▸ **What to do**
Find the line with "7) | 1678.1 |" in the records below. Copy it and every line after it, up to and including the line with "- (e): Rival: the".

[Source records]
%%
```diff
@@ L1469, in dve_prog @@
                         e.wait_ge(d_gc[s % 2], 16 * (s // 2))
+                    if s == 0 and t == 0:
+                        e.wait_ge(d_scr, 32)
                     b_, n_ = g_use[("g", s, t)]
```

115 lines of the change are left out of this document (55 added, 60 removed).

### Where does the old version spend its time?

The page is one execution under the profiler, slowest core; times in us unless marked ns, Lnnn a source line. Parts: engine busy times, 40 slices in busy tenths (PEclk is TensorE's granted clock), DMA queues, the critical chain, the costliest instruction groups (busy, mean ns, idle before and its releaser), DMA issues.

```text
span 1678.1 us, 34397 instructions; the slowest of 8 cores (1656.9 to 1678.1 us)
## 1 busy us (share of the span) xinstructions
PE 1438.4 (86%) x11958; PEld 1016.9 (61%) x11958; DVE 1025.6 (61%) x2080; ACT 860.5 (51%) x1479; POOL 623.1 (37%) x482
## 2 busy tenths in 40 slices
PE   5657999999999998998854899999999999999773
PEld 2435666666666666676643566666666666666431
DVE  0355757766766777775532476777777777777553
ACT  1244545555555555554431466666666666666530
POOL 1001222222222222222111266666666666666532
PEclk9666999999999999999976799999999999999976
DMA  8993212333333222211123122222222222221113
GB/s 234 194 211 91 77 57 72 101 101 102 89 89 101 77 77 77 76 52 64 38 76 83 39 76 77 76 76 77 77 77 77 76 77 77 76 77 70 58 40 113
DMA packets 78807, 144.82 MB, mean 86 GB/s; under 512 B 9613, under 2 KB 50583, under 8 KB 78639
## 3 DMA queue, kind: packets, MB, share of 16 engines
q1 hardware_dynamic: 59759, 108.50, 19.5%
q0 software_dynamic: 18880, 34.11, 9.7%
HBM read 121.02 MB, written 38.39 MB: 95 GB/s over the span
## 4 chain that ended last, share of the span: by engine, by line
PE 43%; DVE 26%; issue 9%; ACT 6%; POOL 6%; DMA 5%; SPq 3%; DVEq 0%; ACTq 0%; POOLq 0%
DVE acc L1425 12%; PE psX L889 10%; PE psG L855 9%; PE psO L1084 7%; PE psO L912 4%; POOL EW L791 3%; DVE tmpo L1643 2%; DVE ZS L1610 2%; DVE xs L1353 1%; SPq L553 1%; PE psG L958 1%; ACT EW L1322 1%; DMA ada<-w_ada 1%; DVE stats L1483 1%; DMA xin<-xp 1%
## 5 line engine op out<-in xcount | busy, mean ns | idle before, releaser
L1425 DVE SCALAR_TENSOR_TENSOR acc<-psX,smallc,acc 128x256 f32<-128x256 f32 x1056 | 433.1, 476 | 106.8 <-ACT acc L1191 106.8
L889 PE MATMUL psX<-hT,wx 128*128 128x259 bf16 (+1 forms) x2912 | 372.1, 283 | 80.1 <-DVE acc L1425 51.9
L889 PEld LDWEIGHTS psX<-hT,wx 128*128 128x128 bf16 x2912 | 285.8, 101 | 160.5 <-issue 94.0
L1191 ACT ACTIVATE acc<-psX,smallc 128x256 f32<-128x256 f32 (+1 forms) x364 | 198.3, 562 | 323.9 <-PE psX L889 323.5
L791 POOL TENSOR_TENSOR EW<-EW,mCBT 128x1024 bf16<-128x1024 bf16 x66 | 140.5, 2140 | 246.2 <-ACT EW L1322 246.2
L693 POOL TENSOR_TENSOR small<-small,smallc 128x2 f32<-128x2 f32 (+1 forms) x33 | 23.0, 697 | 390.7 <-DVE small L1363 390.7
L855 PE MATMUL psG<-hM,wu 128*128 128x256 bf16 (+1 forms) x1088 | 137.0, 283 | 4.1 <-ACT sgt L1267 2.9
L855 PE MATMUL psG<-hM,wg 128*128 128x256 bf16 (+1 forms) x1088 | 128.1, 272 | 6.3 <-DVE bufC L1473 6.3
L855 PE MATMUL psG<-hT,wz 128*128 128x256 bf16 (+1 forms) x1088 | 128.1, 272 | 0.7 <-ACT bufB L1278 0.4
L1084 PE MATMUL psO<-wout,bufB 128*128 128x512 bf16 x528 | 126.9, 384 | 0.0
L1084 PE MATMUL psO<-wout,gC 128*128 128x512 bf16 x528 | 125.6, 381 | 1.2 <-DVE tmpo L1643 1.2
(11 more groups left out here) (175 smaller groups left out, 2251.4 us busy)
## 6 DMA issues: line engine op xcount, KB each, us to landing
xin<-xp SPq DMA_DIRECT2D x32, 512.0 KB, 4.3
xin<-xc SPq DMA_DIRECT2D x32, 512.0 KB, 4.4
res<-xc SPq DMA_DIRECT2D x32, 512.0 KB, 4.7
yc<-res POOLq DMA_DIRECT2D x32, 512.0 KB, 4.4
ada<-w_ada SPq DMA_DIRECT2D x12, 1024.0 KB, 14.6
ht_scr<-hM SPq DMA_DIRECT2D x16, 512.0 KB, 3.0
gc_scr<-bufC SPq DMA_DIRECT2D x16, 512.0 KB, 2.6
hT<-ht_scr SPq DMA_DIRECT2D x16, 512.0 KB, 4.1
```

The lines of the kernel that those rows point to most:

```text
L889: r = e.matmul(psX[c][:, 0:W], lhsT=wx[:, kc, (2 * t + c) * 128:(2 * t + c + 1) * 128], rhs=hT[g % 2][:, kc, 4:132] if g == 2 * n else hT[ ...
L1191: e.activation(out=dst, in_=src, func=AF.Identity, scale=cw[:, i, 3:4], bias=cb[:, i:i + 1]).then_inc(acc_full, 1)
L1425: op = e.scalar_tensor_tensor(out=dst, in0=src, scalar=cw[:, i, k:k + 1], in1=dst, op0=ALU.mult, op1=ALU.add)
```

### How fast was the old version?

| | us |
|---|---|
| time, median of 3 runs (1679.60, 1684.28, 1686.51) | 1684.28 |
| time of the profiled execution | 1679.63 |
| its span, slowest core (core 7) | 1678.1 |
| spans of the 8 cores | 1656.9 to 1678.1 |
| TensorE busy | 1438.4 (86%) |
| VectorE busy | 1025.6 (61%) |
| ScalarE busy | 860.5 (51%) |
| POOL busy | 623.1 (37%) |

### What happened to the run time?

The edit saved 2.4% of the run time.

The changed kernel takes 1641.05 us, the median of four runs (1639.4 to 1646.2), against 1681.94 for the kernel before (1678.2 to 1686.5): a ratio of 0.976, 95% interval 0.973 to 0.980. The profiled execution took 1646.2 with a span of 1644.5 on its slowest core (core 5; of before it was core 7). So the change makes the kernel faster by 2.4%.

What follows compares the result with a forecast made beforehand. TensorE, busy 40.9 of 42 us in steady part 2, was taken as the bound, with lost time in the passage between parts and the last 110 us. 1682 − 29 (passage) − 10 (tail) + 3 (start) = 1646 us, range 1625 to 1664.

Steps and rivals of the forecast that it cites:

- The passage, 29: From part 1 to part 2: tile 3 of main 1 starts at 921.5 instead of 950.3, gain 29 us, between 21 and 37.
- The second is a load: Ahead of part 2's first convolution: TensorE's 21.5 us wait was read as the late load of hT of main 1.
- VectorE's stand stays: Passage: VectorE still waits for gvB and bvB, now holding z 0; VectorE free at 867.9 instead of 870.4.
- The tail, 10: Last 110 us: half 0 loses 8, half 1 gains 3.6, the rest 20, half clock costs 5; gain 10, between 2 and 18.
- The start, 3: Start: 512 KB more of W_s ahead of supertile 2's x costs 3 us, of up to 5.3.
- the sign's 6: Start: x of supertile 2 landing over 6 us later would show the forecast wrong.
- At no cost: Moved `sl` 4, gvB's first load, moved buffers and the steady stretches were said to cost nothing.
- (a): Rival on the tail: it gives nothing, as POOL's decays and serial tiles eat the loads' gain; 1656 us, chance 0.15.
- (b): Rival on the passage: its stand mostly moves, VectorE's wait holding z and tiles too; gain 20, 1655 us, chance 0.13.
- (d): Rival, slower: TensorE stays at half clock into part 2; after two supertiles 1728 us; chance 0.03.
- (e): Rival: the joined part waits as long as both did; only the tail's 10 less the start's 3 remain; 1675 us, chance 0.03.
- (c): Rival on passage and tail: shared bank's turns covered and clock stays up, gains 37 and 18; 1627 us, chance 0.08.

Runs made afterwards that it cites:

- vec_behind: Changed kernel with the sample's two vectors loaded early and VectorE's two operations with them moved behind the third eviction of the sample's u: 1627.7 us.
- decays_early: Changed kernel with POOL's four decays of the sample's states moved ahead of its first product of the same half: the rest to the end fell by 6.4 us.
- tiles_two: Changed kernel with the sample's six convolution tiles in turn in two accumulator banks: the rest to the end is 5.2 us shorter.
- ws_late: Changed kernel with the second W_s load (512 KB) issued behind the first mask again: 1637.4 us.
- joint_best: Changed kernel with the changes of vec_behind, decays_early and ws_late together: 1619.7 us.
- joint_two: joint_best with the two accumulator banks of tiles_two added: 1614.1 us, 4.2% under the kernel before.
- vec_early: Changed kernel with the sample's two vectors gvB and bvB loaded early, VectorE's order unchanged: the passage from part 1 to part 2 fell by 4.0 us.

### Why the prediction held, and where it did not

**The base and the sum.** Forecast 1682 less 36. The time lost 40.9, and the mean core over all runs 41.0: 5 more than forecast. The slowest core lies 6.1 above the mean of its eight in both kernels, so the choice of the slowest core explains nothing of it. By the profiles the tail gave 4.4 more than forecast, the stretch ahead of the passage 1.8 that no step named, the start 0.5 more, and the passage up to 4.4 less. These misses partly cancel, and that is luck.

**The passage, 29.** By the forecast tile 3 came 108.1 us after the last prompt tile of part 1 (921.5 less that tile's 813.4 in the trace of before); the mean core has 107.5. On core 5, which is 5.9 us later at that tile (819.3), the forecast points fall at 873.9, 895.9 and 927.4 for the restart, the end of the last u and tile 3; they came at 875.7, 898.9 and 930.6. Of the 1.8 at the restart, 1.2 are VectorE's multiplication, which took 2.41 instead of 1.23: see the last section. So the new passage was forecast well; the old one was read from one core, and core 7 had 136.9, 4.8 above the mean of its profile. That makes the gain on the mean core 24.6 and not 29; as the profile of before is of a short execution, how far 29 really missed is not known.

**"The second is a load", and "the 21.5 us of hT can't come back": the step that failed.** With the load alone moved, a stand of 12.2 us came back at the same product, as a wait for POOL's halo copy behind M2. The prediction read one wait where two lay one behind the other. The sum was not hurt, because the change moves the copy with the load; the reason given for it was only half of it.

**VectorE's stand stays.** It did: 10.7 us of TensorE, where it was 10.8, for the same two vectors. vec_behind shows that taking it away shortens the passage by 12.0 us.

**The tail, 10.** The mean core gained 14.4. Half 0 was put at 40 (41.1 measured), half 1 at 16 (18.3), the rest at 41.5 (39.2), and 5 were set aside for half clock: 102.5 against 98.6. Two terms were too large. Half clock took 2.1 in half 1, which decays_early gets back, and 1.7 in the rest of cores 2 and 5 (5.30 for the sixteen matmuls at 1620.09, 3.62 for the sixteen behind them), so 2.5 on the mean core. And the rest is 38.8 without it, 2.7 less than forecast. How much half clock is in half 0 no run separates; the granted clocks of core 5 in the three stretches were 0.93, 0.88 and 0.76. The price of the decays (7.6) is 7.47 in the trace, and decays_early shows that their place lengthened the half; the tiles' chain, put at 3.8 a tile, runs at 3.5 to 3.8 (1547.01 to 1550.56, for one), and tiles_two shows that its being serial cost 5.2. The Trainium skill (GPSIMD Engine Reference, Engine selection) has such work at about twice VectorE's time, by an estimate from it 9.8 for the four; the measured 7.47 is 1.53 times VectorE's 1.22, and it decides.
%%
▸ **Written response**
| its span, slowest core (core 7) | 1678.1 |
| spans of the 8 cores | 1656.9 to 1678.1 |
| TensorE busy | 1438.4 (86%) |
| VectorE busy | 1025.6 (61%) |
| ScalarE busy | 860.5 (51%) |
| POOL busy | 623.1 (37%) |

### What happened to the run time?

The edit saved 2.4% of the run time.

The changed kernel takes 1641.05 us, the median of four runs (1639.4 to 1646.2), against 1681.94 for the kernel before (1678.2 to 1686.5): a ratio of 0.976, 95% interval 0.973 to 0.980. The profiled execution took 1646.2 with a span of 1644.5 on its slowest core (core 5; of before it was core 7). So the change makes the kernel faster by 2.4%.

What follows compares the result with a forecast made beforehand. TensorE, busy 40.9 of 42 us in steady part 2, was taken as the bound, with lost time in the passage between parts and the last 110 us. 1682 − 29 (passage) − 10 (tail) + 3 (start) = 1646 us, range 1625 to 1664.

Steps and rivals of the forecast that it cites:

- The passage, 29: From part 1 to part 2: tile 3 of main 1 starts at 921.5 instead of 950.3, gain 29 us, between 21 and 37.
- The second is a load: Ahead of part 2's first convolution: TensorE's 21.5 us wait was read as the late load of hT of main 1.
- VectorE's stand stays: Passage: VectorE still waits for gvB and bvB, now holding z 0; VectorE free at 867.9 instead of 870.4.
- The tail, 10: Last 110 us: half 0 loses 8, half 1 gains 3.6, the rest 20, half clock costs 5; gain 10, between 2 and 18.
- The start, 3: Start: 512 KB more of W_s ahead of supertile 2's x costs 3 us, of up to 5.3.
- the sign's 6: Start: x of supertile 2 landing over 6 us later would show the forecast wrong.
- At no cost: Moved `sl` 4, gvB's first load, moved buffers and the steady stretches were said to cost nothing.
- (a): Rival on the tail: it gives nothing, as POOL's decays and serial tiles eat the loads' gain; 1656 us, chance 0.15.
- (b): Rival on the passage: its stand mostly moves, VectorE's wait holding z and tiles too; gain 20, 1655 us, chance 0.13.
- (d): Rival, slower: TensorE stays at half clock into part 2; after two supertiles 1728 us; chance 0.03.
- (e): Rival: the joined part waits as long as both did; only the tail's 10 less the start's 3 remain; 1675 us, chance 0.03.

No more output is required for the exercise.